PROBLEM TO WORK ON: Starting at the line that contains "RuntimeError: Attempt to" in the listing below, write out every line word for word until you have written the line that contains "i.engine == e), None)".

DATA EXCERPTS:
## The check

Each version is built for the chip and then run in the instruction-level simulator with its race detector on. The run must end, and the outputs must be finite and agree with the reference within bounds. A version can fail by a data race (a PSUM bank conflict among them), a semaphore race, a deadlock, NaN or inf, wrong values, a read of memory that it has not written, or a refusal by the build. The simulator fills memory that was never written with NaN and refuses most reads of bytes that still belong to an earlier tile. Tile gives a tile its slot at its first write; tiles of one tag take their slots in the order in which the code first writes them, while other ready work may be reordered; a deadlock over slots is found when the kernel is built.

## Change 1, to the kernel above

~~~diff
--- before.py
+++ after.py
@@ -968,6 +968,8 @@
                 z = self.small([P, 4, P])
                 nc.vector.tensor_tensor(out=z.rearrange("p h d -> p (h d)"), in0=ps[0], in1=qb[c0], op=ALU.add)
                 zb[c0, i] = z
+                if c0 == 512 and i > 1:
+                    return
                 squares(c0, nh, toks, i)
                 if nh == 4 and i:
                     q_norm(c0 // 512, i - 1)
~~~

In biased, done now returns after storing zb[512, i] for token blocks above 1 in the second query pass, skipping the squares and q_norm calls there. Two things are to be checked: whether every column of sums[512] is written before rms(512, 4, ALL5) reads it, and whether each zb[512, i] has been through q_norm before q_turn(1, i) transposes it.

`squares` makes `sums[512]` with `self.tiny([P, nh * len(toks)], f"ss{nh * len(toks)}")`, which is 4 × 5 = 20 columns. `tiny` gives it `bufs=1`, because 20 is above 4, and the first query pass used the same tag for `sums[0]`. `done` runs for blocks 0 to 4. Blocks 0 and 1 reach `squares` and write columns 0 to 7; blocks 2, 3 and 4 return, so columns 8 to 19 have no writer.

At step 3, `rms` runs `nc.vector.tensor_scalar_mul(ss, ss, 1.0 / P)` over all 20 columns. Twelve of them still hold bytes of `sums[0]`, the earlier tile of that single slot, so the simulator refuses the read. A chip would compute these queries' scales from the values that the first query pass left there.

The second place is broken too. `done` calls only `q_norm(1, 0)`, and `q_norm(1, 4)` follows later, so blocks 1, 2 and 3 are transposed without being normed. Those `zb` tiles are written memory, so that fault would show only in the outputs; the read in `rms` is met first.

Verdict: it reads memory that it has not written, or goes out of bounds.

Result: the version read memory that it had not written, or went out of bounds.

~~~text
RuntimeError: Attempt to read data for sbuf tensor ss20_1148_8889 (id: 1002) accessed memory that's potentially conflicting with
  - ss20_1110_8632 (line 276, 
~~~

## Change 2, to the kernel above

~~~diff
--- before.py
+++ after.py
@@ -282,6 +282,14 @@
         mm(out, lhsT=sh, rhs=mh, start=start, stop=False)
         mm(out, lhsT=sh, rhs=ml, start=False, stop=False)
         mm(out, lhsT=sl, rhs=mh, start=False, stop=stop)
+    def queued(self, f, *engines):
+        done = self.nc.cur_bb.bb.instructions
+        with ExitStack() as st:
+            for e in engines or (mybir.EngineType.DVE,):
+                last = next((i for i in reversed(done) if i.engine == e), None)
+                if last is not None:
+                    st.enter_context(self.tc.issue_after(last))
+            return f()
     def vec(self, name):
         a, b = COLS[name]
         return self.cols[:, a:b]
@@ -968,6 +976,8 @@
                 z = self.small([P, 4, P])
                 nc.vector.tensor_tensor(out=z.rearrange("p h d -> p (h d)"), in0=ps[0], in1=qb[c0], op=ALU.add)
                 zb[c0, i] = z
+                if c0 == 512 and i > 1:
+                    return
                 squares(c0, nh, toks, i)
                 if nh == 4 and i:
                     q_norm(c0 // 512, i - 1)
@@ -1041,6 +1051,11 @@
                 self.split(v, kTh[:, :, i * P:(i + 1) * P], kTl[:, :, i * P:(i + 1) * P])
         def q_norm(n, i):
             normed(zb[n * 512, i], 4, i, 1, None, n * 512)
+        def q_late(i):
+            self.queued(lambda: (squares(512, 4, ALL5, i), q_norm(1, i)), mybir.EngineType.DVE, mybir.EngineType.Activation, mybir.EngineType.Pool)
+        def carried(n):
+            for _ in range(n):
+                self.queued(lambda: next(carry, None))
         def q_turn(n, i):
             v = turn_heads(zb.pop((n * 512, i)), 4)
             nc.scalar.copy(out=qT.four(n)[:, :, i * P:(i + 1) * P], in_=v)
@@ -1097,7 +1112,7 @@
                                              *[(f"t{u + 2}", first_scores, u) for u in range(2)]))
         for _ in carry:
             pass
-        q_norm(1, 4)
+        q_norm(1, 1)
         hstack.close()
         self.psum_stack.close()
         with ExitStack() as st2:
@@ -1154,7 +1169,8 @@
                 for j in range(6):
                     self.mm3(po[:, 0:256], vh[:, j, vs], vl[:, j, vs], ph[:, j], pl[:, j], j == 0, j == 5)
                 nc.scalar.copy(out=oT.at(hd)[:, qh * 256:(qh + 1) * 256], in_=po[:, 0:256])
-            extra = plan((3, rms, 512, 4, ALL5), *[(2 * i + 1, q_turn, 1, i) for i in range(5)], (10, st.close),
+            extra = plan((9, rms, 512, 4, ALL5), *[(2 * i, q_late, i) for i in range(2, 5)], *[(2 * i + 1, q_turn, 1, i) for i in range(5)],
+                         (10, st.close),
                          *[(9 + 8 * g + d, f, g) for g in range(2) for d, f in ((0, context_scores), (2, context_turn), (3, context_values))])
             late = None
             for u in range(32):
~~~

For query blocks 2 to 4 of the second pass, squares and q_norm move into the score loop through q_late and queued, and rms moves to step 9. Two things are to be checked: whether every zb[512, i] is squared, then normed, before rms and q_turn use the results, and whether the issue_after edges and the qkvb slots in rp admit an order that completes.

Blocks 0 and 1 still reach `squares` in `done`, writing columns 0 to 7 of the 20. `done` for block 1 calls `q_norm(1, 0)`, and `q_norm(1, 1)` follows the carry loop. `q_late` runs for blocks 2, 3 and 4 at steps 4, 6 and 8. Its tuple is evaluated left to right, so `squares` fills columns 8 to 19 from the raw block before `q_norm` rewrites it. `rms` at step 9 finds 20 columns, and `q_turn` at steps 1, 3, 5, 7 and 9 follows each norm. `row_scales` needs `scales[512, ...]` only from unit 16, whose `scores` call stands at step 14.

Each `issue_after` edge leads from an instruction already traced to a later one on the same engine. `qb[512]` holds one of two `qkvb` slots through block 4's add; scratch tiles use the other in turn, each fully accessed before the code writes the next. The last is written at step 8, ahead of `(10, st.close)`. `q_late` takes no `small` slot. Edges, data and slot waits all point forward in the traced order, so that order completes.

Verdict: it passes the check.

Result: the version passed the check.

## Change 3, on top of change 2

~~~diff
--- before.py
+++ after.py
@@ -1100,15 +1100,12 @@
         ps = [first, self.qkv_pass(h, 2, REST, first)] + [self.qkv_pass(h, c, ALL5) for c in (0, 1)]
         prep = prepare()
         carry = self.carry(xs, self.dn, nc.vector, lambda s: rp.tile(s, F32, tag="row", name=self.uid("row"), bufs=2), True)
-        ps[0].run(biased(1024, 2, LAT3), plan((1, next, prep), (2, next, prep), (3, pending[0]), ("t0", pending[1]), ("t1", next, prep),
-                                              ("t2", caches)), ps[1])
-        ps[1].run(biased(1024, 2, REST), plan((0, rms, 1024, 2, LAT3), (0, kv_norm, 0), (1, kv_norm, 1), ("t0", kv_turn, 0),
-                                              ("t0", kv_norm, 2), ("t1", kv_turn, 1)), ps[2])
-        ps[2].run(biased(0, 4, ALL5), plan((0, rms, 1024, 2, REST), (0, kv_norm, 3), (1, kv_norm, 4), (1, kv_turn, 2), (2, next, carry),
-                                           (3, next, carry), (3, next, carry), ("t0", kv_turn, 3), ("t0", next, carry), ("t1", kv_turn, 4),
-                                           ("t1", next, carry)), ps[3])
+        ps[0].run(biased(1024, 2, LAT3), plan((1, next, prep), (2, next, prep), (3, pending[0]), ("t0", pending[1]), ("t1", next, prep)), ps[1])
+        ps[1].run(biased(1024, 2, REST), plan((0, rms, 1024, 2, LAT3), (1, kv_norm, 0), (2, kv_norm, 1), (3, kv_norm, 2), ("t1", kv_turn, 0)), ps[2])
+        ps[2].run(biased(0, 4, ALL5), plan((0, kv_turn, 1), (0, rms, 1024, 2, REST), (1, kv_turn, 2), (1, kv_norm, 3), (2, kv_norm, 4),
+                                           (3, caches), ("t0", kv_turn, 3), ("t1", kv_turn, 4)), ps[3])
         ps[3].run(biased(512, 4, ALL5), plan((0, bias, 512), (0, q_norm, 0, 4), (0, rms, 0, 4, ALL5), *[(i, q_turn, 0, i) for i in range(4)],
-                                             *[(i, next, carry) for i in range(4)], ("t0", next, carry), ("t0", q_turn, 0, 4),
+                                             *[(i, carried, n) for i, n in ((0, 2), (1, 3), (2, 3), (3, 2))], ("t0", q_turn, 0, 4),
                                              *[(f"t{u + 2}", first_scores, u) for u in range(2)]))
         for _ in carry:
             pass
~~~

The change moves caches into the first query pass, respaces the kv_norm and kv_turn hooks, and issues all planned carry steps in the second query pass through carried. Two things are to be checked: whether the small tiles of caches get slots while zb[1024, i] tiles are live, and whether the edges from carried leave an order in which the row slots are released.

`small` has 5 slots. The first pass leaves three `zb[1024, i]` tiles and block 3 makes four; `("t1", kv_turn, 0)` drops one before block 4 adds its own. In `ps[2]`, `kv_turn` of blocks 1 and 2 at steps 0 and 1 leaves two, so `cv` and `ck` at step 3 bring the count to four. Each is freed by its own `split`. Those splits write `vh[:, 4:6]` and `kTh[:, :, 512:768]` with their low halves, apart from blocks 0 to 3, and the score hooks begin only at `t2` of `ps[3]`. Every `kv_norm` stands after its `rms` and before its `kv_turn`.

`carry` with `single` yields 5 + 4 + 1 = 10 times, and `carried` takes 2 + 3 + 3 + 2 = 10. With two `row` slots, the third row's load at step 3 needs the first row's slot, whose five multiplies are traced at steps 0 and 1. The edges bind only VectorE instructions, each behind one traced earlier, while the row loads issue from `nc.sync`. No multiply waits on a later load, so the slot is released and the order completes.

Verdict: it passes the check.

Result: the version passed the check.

RESULT OF THE EXERCISE:
RuntimeError: Attempt to read data for sbuf tensor ss20_1148_8889 (id: 1002) accessed memory that's potentially conflicting with
  - ss20_1110_8632 (line 276, 
~~~

## Change 2, to the kernel above

~~~diff
--- before.py
+++ after.py
@@ -282,6 +282,14 @@
         mm(out, lhsT=sh, rhs=mh, start=start, stop=False)
         mm(out, lhsT=sh, rhs=ml, start=False, stop=False)
         mm(out, lhsT=sl, rhs=mh, start=False, stop=stop)
+    def queued(self, f, *engines):
+        done = self.nc.cur_bb.bb.instructions
+        with ExitStack() as st:
+            for e in engines or (mybir.EngineType.DVE,):
+                last = next((i for i in reversed(done) if i.engine == e), None)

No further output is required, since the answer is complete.